**What to do**
An exact reproduction of every record is required.

**Data for this task**
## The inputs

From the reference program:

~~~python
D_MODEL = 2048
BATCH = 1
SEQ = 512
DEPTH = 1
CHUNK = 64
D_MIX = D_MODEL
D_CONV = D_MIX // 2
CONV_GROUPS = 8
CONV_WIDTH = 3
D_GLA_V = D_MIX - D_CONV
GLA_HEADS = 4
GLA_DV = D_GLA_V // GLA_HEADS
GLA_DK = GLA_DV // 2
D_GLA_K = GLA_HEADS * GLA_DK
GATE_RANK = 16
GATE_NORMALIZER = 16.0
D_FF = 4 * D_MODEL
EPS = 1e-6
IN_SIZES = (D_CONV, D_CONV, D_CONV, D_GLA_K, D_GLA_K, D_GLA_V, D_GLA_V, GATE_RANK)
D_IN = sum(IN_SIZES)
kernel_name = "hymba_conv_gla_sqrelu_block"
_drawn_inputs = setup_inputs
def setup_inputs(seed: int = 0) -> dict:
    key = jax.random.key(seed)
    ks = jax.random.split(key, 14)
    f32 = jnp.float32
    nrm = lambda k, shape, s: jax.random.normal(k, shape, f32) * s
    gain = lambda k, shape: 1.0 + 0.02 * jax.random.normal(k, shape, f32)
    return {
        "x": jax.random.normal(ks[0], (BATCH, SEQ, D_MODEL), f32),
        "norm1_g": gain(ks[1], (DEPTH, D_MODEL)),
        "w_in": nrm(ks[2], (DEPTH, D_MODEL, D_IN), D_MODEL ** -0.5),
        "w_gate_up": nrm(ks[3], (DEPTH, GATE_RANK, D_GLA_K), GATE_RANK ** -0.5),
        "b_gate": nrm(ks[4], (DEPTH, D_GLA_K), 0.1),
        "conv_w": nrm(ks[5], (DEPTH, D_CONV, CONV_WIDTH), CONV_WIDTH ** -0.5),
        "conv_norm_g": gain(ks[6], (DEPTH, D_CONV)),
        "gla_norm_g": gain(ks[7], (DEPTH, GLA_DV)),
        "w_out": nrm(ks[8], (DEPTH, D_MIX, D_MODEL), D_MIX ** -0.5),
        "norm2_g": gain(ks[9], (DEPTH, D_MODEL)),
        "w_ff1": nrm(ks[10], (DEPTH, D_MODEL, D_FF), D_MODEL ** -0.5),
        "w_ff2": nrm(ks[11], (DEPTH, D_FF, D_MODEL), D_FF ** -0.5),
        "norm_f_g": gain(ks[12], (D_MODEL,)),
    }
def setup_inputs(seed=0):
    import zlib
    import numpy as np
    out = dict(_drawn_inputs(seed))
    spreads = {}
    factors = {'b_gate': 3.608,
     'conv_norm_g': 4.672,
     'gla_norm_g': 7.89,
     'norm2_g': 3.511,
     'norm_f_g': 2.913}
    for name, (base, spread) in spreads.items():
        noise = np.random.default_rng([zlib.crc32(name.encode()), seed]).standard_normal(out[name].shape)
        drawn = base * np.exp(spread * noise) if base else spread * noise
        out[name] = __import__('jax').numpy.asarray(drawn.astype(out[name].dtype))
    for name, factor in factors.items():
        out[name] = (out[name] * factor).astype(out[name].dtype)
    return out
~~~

**Worked solution**
## The inputs

From the reference program:

~~~python
D_MODEL = 2048
BATCH = 1
SEQ = 512
DEPTH = 1
CHUNK = 64
D_MIX = D_MODEL
D_CONV = D_MIX // 2
CONV_GROUPS = 8
CONV_WIDTH = 3
D_GLA_V = D_MIX - D_CONV
GLA_HEADS = 4
GLA_DV = D_GLA_V // GLA_HEADS
GLA_DK = GLA_DV // 2
D_GLA_K = GLA_HEADS * GLA_DK
GATE_RANK = 16
GATE_NORMALIZER = 16.0
D_FF = 4 * D_MODEL
EPS = 1e-6
IN_SIZES = (D_CONV, D_CONV, D_CONV, D_GLA_K, D_GLA_K, D_GLA_V, D_GLA_V, GATE_RANK)
D_IN = sum(IN_SIZES)
kernel_name = "hymba_conv_gla_sqrelu_block"
_drawn_inputs = setup_inputs
def setup_inputs(seed: int = 0) -> dict:
    key = jax.random.key(seed)
    ks = jax.random.split(key, 14)
    f32 = jnp.float32
    nrm = lambda k, shape, s: jax.random.normal(k, shape, f32) * s
    gain = lambda k, shape: 1.0 + 0.02 * jax.random.normal(k, shape, f32)
    return {
        "x": jax.random.normal(ks[0], (BATCH, SEQ, D_MODEL), f32),
        "norm1_g": gain(ks[1], (DEPTH, D_MODEL)),
        "w_in": nrm(ks[2], (DEPTH, D_MODEL, D_IN), D_MODEL ** -0.5),
        "w_gate_up": nrm(ks[3], (DEPTH, GATE_RANK, D_GLA_K), GATE_RANK ** -0.5),
        "b_gate": nrm(ks[4], (DEPTH, D_GLA_K), 0.1),
        "conv_w": nrm(ks[5], (DEPTH, D_CONV, CONV_WIDTH), CONV_WIDTH ** -0.5),
        "conv_norm_g": gain(ks[6], (DEPTH, D_CONV)),
        "gla_norm_g": gain(ks[7], (DEPTH, GLA_DV)),
        "w_out": nrm(ks[8], (DEPTH, D_MIX, D_MODEL), D_MIX ** -0.5),
        "norm2_g": gain(ks[9], (DEPTH, D_MODEL)),
        "w_ff1": nrm(ks[10], (DEPTH, D_MODEL, D_FF), D_MODEL ** -0.5),
        "w_ff2": nrm(ks[11], (DEPTH, D_FF, D_MODEL), D_FF ** -0.5),
        "norm_f_g": gain(ks[12], (D_MODEL,)),
    }
def setup_inputs(seed=0):
    import zlib
    import numpy as np
    out = dict(_drawn_inputs(seed))
    spreads = {}
    factors = {'b_gate': 3.608,
     'conv_norm_g': 4.672,
     'gla_norm_g': 7.89,
     'norm2_g': 3.511,
     'norm_f_g': 2.913}
    for name, (base, spread) in spreads.items():
        noise = np.random.default_rng([zlib.crc32(name.encode()), seed]).standard_normal(out[name].shape)
        drawn = base * np.exp(spread * noise) if base else spread * noise
        out[name] = __import__('jax').numpy.asarray(drawn.astype(out[name].dtype))
    for name, factor in factors.items():
        out[name] = (out[name] * factor).astype(out[name].dtype)
    return out
~~~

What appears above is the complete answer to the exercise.